DIRECTIONS FOR THIS TASK: Search the entries for the word "after" and report each line that has it.

INFORMATION SHOWN:
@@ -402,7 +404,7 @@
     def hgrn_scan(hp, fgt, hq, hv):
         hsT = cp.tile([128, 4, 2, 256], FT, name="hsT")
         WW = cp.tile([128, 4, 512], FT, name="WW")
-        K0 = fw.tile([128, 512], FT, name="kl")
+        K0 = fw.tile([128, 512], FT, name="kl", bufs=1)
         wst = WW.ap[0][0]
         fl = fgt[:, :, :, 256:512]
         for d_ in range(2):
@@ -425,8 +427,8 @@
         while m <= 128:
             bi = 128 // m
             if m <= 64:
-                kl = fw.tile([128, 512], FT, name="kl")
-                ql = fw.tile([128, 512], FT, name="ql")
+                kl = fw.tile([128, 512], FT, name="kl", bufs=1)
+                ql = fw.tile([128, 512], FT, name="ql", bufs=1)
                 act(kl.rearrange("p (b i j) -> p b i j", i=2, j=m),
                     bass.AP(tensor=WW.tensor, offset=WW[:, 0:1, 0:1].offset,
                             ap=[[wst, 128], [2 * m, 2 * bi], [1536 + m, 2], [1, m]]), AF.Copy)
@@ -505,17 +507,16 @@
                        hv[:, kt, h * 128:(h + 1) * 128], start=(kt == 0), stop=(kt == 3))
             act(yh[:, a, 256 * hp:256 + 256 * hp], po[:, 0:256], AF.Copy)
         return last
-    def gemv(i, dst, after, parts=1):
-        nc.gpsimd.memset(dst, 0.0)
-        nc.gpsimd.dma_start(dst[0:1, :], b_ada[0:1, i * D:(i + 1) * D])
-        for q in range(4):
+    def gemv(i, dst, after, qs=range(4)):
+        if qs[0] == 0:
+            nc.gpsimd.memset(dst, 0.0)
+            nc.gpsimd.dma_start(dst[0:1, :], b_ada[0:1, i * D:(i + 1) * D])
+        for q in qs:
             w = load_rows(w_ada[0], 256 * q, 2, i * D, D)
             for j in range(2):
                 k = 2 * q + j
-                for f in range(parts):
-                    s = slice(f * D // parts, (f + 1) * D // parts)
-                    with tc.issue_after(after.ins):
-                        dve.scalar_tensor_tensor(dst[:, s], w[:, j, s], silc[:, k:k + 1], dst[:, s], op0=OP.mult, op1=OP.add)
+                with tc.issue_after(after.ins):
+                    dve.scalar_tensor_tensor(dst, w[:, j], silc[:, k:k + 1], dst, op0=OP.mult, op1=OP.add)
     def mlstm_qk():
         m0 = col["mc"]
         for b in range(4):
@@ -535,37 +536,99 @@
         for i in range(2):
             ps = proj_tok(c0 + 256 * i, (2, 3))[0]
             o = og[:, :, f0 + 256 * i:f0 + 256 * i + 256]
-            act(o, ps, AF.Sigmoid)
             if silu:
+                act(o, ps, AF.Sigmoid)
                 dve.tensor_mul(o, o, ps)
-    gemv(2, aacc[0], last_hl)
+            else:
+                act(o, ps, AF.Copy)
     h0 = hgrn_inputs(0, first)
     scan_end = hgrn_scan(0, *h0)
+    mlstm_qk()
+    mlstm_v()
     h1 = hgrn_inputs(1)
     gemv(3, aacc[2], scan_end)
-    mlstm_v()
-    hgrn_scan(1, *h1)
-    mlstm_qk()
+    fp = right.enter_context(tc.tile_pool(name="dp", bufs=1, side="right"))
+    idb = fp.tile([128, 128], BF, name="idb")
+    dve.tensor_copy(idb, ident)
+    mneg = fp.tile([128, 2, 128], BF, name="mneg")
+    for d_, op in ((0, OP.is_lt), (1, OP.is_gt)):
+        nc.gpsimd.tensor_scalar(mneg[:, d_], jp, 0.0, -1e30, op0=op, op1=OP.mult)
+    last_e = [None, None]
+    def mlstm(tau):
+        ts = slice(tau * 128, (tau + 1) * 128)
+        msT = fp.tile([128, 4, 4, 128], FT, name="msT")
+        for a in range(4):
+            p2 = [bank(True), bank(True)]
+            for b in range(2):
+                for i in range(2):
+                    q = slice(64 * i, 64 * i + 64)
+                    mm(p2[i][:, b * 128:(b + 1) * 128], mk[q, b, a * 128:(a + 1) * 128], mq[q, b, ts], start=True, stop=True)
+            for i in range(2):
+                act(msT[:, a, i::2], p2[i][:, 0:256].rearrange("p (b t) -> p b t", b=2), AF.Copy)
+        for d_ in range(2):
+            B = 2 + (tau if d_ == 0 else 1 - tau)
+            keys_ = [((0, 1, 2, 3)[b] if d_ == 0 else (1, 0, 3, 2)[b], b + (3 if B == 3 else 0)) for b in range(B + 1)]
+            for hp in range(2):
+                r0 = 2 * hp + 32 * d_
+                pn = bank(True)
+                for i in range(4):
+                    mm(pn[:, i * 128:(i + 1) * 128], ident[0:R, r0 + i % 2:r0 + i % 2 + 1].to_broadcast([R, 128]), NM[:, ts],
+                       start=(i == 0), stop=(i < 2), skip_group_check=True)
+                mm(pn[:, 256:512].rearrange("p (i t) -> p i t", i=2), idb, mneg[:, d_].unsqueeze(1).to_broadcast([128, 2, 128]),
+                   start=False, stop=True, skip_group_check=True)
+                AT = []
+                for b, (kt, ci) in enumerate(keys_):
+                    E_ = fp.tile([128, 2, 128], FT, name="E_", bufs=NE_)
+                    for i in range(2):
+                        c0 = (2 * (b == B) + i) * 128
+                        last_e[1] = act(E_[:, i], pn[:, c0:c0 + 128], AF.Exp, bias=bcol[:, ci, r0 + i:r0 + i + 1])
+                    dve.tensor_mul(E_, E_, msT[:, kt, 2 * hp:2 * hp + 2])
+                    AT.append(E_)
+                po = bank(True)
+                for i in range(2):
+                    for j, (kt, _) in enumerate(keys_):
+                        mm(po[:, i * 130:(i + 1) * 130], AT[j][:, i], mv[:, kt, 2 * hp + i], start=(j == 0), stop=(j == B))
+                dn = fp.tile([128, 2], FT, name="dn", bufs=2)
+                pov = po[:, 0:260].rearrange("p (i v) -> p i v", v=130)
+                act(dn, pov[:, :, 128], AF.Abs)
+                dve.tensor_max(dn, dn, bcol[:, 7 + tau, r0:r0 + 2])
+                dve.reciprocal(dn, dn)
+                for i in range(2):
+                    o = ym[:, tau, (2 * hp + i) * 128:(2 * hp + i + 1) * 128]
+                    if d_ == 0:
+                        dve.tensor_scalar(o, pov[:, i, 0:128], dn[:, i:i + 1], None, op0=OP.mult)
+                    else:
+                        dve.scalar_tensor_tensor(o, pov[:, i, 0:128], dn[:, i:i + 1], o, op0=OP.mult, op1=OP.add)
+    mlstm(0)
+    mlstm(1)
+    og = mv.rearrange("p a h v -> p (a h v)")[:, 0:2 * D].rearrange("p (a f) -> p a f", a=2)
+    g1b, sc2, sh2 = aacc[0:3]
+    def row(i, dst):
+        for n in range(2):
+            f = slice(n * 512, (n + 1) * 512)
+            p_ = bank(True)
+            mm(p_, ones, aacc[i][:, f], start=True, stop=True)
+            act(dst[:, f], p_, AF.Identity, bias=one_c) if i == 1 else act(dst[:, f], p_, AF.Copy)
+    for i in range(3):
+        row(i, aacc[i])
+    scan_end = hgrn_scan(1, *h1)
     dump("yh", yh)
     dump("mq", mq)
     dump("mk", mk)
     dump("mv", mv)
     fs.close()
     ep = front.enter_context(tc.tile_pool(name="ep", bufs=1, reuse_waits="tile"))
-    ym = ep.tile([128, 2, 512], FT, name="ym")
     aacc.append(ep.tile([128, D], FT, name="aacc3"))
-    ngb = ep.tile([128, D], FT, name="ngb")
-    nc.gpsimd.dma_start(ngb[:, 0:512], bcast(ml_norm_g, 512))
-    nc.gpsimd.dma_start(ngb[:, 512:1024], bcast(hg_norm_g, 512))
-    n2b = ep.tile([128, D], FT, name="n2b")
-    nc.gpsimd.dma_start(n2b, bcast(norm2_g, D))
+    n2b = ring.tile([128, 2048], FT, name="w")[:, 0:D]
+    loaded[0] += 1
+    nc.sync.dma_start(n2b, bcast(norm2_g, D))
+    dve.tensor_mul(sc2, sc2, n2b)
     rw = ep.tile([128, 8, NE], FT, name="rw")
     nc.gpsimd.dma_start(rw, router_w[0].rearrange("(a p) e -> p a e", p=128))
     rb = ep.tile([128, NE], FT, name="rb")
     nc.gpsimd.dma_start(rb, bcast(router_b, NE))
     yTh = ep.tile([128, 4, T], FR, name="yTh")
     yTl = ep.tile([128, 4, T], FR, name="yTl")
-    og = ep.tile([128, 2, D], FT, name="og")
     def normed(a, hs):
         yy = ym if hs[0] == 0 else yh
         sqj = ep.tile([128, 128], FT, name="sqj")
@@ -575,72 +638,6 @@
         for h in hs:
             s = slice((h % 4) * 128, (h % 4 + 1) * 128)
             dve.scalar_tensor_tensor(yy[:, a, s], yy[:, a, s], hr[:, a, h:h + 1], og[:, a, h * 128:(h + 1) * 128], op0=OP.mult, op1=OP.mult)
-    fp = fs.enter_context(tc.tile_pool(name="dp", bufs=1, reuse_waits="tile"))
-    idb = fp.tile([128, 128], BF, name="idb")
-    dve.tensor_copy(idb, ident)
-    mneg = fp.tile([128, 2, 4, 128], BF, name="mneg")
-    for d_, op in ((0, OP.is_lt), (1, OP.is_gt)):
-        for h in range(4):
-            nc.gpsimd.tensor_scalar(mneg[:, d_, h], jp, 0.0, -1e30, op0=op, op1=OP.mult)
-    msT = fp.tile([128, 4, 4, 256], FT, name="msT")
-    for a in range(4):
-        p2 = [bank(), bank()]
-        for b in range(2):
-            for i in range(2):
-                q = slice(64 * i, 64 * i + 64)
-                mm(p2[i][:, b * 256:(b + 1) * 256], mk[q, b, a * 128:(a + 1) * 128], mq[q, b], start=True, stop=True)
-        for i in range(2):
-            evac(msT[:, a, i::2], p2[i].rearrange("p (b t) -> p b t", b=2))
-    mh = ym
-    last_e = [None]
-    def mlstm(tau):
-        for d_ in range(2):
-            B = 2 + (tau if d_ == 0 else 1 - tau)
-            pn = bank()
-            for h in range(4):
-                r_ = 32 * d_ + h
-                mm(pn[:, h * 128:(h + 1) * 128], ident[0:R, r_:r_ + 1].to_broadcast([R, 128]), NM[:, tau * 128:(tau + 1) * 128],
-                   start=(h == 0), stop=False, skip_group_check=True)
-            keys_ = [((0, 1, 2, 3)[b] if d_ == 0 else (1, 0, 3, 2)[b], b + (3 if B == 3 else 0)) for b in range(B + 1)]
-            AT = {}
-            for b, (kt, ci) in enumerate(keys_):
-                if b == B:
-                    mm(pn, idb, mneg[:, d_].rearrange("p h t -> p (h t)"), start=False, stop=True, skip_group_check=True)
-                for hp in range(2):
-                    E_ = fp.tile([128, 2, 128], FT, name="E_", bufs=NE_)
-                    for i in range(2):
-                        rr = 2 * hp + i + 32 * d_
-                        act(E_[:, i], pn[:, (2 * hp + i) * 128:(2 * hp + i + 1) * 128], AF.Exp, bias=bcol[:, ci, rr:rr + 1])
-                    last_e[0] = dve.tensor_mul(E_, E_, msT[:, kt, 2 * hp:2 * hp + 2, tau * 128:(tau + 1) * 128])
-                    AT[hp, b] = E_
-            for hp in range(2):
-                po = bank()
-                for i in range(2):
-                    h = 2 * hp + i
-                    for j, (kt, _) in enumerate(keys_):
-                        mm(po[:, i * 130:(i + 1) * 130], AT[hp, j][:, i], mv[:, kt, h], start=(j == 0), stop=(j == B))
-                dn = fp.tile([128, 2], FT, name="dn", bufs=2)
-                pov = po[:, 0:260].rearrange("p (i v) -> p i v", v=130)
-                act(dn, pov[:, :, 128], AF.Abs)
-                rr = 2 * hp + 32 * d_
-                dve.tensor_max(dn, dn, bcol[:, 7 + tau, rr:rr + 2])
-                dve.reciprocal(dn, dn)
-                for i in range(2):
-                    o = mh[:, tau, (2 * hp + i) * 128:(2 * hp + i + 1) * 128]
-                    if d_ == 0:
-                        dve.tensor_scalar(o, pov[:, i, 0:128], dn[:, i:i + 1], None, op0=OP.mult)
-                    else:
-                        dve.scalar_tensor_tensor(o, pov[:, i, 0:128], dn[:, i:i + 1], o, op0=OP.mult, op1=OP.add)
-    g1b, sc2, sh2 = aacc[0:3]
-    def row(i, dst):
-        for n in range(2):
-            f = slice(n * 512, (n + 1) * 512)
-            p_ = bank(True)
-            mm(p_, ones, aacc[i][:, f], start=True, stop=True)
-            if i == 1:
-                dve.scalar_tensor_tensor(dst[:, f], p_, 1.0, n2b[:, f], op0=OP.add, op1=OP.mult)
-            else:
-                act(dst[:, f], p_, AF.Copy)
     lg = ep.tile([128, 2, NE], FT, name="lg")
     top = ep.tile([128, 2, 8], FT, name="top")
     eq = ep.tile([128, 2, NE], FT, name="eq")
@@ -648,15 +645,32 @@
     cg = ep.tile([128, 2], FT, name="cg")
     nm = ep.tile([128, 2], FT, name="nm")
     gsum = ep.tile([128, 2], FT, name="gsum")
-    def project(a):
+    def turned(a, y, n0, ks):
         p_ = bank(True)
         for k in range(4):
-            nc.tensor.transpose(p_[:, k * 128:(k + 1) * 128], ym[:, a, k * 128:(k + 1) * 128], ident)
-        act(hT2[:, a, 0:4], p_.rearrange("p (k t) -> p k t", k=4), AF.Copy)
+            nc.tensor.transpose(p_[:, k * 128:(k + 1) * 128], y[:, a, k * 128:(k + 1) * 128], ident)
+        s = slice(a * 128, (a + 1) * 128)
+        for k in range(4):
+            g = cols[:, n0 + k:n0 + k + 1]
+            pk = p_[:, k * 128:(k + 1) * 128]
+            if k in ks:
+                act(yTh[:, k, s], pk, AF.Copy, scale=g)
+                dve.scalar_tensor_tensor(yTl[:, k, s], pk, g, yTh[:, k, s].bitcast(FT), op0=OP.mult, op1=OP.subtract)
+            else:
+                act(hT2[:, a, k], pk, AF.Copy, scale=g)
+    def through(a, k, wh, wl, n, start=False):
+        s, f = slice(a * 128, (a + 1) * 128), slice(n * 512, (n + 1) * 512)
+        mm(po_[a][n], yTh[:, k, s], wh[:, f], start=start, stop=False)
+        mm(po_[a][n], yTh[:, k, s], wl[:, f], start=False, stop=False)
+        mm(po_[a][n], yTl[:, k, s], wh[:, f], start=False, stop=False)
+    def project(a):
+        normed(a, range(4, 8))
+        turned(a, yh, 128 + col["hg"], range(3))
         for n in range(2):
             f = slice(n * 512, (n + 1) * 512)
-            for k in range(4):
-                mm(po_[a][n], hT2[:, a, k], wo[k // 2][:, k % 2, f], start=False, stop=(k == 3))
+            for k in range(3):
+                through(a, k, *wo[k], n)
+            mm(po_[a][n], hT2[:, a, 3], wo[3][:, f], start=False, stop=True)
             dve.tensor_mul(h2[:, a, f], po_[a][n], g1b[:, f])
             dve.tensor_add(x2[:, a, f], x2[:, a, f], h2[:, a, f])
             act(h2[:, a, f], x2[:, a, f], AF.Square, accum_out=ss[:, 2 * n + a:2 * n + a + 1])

ANSWER AREA:
-    def gemv(i, dst, after, parts=1):
+    def gemv(i, dst, after, qs=range(4)):
-                    with tc.issue_after(after.ins):
+                with tc.issue_after(after.ins):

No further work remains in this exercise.